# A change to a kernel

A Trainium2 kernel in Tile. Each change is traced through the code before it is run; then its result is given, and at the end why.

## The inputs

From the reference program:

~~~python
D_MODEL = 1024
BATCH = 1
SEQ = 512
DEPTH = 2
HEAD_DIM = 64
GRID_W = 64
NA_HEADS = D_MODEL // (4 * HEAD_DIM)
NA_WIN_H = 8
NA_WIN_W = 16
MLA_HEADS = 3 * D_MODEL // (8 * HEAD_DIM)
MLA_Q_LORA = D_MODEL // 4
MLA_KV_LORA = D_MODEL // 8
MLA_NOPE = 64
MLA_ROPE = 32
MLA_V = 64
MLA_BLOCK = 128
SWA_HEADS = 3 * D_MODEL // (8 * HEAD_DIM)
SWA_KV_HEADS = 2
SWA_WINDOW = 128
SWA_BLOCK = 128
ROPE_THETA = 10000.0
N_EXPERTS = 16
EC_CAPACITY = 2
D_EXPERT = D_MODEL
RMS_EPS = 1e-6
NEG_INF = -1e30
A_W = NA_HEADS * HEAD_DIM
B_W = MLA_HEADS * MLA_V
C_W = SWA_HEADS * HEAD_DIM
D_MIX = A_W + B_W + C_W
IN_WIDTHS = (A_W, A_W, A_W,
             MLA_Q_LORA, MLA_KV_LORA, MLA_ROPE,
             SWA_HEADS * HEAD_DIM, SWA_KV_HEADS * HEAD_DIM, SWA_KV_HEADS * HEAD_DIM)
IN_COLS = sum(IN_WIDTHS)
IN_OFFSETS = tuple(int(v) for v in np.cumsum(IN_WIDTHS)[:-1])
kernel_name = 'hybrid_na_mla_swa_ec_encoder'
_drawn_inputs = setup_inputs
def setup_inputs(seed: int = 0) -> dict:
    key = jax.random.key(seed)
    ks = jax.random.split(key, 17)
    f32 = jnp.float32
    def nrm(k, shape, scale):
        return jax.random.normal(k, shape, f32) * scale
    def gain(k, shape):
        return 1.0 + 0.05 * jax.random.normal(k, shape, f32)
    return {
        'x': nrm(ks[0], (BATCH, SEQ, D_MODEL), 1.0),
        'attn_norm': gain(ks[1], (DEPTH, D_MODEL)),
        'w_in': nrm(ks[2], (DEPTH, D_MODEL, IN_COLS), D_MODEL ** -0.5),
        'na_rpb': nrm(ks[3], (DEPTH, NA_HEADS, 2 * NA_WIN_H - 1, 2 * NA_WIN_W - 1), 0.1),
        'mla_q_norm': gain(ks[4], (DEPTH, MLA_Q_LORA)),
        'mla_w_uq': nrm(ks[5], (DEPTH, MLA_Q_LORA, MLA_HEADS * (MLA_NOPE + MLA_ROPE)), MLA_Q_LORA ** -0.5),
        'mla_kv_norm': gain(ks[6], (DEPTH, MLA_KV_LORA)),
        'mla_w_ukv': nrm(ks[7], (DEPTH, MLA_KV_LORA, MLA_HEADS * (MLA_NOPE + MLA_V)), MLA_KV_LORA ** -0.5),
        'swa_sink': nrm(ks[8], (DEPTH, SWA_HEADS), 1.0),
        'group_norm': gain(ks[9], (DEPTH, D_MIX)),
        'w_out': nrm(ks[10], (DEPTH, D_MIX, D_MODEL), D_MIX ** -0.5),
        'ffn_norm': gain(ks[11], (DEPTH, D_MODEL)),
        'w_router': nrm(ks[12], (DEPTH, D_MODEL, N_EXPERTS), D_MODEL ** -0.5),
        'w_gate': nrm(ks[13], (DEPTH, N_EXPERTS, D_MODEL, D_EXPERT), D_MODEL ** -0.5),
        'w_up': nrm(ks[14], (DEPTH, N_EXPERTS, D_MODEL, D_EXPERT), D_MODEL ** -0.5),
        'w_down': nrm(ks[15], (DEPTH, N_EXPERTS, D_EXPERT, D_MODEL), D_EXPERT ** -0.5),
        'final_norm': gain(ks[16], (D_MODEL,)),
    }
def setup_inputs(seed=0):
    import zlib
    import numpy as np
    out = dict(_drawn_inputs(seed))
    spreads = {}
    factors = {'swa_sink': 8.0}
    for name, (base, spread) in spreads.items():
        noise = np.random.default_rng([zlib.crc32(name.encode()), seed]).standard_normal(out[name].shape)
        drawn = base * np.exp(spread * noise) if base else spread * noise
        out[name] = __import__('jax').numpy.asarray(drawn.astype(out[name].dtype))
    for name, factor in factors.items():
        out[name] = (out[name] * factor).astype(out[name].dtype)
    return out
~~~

WHAT THE TASK ASKS - Reply by returning the full set of records above exactly.

PROBLEM SOLUTION -
# A change to a kernel

A Trainium2 kernel in Tile. Each change is traced through the code before it is run; then its result is given, and at the end why.

## The inputs

From the reference program:

~~~python
D_MODEL = 1024
BATCH = 1
SEQ = 512
DEPTH = 2
HEAD_DIM = 64
GRID_W = 64
NA_HEADS = D_MODEL // (4 * HEAD_DIM)
NA_WIN_H = 8
NA_WIN_W = 16
MLA_HEADS = 3 * D_MODEL // (8 * HEAD_DIM)
MLA_Q_LORA = D_MODEL // 4
MLA_KV_LORA = D_MODEL // 8
MLA_NOPE = 64
MLA_ROPE = 32
MLA_V = 64
MLA_BLOCK = 128
SWA_HEADS = 3 * D_MODEL // (8 * HEAD_DIM)
SWA_KV_HEADS = 2
SWA_WINDOW = 128
SWA_BLOCK = 128
ROPE_THETA = 10000.0
N_EXPERTS = 16
EC_CAPACITY = 2
D_EXPERT = D_MODEL
RMS_EPS = 1e-6
NEG_INF = -1e30
A_W = NA_HEADS * HEAD_DIM
B_W = MLA_HEADS * MLA_V
C_W = SWA_HEADS * HEAD_DIM
D_MIX = A_W + B_W + C_W
IN_WIDTHS = (A_W, A_W, A_W,
             MLA_Q_LORA, MLA_KV_LORA, MLA_ROPE,
             SWA_HEADS * HEAD_DIM, SWA_KV_HEADS * HEAD_DIM, SWA_KV_HEADS * HEAD_DIM)
IN_COLS = sum(IN_WIDTHS)
IN_OFFSETS = tuple(int(v) for v in np.cumsum(IN_WIDTHS)[:-1])
kernel_name = 'hybrid_na_mla_swa_ec_encoder'
_drawn_inputs = setup_inputs
def setup_inputs(seed: int = 0) -> dict:
    key = jax.random.key(seed)
    ks = jax.random.split(key, 17)
    f32 = jnp.float32
    def nrm(k, shape, scale):
        return jax.random.normal(k, shape, f32) * scale
    def gain(k, shape):
        return 1.0 + 0.05 * jax.random.normal(k, shape, f32)
    return {
        'x': nrm(ks[0], (BATCH, SEQ, D_MODEL), 1.0),
        'attn_norm': gain(ks[1], (DEPTH, D_MODEL)),
        'w_in': nrm(ks[2], (DEPTH, D_MODEL, IN_COLS), D_MODEL ** -0.5),
        'na_rpb': nrm(ks[3], (DEPTH, NA_HEADS, 2 * NA_WIN_H - 1, 2 * NA_WIN_W - 1), 0.1),
        'mla_q_norm': gain(ks[4], (DEPTH, MLA_Q_LORA)),
        'mla_w_uq': nrm(ks[5], (DEPTH, MLA_Q_LORA, MLA_HEADS * (MLA_NOPE + MLA_ROPE)), MLA_Q_LORA ** -0.5),
        'mla_kv_norm': gain(ks[6], (DEPTH, MLA_KV_LORA)),
        'mla_w_ukv': nrm(ks[7], (DEPTH, MLA_KV_LORA, MLA_HEADS * (MLA_NOPE + MLA_V)), MLA_KV_LORA ** -0.5),
        'swa_sink': nrm(ks[8], (DEPTH, SWA_HEADS), 1.0),
        'group_norm': gain(ks[9], (DEPTH, D_MIX)),
        'w_out': nrm(ks[10], (DEPTH, D_MIX, D_MODEL), D_MIX ** -0.5),
        'ffn_norm': gain(ks[11], (DEPTH, D_MODEL)),
        'w_router': nrm(ks[12], (DEPTH, D_MODEL, N_EXPERTS), D_MODEL ** -0.5),
        'w_gate': nrm(ks[13], (DEPTH, N_EXPERTS, D_MODEL, D_EXPERT), D_MODEL ** -0.5),
        'w_up': nrm(ks[14], (DEPTH, N_EXPERTS, D_MODEL, D_EXPERT), D_MODEL ** -0.5),
        'w_down': nrm(ks[15], (DEPTH, N_EXPERTS, D_EXPERT, D_MODEL), D_EXPERT ** -0.5),
        'final_norm': gain(ks[16], (D_MODEL,)),
    }
def setup_inputs(seed=0):
    import zlib
    import numpy as np
    out = dict(_drawn_inputs(seed))
    spreads = {}
    factors = {'swa_sink': 8.0}
    for name, (base, spread) in spreads.items():
        noise = np.random.default_rng([zlib.crc32(name.encode()), seed]).standard_normal(out[name].shape)
        drawn = base * np.exp(spread * noise) if base else spread * noise
        out[name] = __import__('jax').numpy.asarray(drawn.astype(out[name].dtype))
    for name, factor in factors.items():
        out[name] = (out[name] * factor).astype(out[name].dtype)
    return out
~~~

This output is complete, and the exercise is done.